■ **Exercise instructions**: In this material, which lines include the string "shape"? Show them.

Start of Stored data

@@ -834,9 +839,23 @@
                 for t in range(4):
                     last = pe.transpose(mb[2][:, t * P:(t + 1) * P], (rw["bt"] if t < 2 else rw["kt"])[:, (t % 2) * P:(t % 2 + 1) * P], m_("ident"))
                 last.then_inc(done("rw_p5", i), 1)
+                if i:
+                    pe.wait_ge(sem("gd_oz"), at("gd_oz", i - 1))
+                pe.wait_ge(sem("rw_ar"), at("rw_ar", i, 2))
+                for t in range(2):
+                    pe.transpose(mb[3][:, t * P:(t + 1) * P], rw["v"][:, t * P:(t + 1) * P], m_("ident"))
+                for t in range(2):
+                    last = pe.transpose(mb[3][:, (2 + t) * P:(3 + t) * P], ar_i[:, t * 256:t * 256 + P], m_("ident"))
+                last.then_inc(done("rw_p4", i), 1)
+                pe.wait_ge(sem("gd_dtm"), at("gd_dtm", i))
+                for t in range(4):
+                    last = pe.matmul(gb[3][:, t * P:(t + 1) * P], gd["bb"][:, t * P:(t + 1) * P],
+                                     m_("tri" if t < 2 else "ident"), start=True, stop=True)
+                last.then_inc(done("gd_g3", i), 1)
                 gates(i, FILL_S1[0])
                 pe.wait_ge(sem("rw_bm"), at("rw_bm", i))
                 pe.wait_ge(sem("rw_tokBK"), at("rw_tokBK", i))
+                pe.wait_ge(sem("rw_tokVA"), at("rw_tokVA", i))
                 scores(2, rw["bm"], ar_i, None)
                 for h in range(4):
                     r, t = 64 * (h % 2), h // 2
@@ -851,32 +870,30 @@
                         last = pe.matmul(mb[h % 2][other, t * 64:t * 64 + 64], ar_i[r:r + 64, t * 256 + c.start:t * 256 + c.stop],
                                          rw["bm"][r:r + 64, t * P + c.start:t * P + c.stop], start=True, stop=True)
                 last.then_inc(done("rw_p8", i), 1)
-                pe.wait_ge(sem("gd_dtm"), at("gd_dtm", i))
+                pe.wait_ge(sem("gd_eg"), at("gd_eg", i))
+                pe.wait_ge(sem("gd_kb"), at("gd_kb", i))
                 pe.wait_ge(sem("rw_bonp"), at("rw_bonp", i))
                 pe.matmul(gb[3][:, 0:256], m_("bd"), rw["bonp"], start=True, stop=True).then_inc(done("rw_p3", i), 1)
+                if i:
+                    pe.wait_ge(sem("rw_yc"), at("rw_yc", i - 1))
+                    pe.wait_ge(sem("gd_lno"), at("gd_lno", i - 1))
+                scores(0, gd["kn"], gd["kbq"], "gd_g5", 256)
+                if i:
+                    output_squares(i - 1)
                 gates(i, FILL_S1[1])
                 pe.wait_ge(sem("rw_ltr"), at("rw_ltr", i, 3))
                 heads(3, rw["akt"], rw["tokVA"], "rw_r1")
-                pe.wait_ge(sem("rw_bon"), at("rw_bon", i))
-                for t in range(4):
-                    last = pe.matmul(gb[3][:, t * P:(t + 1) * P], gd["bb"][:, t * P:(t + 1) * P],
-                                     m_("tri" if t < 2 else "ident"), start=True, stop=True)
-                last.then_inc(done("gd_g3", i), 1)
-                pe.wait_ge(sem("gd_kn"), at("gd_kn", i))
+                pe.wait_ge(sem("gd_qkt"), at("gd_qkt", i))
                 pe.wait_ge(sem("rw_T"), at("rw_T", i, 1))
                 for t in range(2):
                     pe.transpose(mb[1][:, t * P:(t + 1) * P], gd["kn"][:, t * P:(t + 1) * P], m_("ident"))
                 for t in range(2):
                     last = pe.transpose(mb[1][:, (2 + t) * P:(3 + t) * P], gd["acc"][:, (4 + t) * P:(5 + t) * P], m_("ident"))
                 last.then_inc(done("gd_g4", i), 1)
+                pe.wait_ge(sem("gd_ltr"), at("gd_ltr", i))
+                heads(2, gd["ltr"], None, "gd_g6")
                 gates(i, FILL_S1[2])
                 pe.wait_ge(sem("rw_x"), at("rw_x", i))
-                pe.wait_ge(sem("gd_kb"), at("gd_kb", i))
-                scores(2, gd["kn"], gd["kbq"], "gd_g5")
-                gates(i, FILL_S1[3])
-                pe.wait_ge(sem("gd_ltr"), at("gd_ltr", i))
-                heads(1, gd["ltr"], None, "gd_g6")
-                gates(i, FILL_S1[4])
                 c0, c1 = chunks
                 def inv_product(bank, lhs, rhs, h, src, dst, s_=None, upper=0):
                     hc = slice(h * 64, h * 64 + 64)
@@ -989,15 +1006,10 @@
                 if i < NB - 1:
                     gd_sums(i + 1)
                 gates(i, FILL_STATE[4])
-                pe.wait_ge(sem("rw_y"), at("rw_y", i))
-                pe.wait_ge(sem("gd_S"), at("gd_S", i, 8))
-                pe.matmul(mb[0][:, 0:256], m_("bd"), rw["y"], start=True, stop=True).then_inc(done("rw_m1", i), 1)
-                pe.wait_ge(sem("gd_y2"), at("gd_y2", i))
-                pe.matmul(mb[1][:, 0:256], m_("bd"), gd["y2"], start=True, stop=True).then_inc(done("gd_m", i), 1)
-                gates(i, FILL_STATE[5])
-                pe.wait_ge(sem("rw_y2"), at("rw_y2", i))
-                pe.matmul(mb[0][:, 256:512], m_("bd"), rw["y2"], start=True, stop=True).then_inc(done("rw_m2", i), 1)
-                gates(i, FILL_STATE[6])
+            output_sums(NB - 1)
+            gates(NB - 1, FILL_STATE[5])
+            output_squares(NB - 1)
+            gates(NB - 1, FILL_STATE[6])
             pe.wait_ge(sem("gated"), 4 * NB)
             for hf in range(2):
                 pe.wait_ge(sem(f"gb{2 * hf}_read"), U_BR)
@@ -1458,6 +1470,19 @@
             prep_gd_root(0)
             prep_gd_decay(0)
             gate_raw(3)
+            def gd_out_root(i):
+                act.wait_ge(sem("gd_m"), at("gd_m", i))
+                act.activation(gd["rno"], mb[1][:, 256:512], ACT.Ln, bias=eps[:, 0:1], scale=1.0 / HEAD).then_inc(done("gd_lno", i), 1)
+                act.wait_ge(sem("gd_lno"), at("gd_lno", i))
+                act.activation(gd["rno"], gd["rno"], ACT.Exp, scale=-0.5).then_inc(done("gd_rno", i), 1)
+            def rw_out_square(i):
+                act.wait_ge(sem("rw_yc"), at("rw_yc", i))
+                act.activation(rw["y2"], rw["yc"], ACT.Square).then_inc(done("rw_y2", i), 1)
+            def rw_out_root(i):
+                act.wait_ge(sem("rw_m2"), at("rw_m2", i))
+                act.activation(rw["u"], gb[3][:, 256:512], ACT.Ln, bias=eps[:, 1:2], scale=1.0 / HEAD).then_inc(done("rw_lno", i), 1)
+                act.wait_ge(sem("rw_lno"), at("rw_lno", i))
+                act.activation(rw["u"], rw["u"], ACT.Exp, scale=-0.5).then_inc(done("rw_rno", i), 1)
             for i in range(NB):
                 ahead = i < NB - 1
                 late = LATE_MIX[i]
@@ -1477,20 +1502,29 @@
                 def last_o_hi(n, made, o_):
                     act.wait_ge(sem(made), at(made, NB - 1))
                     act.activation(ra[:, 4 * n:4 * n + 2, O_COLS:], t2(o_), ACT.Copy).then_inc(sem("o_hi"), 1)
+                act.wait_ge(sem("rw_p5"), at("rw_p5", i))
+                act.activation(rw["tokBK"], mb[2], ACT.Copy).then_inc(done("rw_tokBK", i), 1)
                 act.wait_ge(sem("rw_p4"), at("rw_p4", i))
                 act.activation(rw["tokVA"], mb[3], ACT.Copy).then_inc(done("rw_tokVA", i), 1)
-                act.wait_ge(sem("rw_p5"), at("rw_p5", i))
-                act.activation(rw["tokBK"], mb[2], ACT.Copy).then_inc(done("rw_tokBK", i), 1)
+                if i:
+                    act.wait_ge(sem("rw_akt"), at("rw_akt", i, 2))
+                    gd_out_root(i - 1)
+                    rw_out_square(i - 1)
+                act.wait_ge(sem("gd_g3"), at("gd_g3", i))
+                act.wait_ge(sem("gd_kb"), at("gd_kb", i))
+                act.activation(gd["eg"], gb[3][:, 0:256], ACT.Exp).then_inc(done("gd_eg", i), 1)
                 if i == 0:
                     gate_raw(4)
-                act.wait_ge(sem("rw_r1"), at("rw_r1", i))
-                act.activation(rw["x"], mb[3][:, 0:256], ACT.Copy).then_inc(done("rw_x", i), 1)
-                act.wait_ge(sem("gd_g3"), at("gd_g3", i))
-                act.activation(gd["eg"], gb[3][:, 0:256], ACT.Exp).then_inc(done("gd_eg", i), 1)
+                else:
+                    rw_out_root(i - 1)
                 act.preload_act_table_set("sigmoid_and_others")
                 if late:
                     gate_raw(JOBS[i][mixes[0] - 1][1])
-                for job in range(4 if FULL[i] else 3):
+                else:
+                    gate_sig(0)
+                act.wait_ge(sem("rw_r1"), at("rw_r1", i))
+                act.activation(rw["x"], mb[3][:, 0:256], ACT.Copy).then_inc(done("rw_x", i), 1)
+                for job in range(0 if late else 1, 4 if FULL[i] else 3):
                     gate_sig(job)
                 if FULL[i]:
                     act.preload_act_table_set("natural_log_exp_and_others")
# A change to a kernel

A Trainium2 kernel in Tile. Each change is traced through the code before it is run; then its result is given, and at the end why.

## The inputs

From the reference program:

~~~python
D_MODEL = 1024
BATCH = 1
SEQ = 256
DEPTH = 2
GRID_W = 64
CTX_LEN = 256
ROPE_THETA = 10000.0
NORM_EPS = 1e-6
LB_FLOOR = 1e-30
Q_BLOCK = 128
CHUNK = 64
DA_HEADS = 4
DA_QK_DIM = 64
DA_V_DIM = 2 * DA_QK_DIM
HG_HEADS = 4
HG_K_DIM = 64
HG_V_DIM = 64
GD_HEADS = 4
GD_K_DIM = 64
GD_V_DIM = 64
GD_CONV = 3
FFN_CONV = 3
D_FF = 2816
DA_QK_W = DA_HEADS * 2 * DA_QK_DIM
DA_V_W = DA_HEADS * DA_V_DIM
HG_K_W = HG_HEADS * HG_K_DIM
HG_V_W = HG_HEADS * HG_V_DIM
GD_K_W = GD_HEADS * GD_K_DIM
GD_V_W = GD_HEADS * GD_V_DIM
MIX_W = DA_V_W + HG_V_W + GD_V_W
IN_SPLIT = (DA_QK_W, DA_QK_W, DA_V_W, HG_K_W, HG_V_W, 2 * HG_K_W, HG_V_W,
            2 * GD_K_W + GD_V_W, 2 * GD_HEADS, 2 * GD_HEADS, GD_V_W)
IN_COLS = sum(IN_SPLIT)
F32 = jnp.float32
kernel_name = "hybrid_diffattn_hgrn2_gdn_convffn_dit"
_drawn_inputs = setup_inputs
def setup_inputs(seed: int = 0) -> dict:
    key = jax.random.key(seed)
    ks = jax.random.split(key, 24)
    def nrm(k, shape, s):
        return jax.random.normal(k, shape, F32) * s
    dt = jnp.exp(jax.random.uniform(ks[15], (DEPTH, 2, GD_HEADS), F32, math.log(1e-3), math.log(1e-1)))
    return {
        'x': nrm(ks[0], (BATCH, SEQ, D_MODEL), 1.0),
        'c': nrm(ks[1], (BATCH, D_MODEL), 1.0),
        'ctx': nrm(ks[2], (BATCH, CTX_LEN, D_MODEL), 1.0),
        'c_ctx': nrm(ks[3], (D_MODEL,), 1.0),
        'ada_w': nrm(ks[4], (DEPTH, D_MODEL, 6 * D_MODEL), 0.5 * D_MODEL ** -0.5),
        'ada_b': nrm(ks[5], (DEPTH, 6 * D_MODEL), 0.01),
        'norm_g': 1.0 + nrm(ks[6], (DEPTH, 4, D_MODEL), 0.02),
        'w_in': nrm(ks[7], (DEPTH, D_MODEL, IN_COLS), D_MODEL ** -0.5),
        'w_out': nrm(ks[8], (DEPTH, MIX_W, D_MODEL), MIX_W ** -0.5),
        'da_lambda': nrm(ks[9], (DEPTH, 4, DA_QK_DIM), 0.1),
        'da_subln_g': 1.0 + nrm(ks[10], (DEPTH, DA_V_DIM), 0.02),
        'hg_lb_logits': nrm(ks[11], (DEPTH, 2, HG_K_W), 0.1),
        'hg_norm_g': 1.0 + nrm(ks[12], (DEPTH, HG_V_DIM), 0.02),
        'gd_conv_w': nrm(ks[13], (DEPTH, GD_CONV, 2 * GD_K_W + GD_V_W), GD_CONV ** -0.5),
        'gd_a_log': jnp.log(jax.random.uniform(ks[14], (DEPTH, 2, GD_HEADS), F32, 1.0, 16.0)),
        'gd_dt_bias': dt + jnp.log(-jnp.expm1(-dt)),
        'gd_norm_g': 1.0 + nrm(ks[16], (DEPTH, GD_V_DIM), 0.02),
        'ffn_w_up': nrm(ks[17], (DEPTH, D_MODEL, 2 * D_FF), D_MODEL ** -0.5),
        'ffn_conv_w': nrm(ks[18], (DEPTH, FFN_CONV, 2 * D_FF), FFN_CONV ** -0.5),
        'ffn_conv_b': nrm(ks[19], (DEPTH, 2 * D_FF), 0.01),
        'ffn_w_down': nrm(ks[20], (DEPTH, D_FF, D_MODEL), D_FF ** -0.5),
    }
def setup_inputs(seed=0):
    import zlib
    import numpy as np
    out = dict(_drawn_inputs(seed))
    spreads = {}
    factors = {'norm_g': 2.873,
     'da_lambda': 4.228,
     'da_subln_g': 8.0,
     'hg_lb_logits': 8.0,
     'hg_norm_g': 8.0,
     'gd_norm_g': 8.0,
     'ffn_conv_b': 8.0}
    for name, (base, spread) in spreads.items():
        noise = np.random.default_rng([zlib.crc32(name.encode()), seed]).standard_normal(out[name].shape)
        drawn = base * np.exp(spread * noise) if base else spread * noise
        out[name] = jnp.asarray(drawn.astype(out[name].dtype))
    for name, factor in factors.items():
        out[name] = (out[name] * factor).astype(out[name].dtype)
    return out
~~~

End of Stored data

■ **Response for this exercise**:
    def nrm(k, shape, s):
        return jax.random.normal(k, shape, F32) * s
        noise = np.random.default_rng([zlib.crc32(name.encode()), seed]).standard_normal(out[name].shape)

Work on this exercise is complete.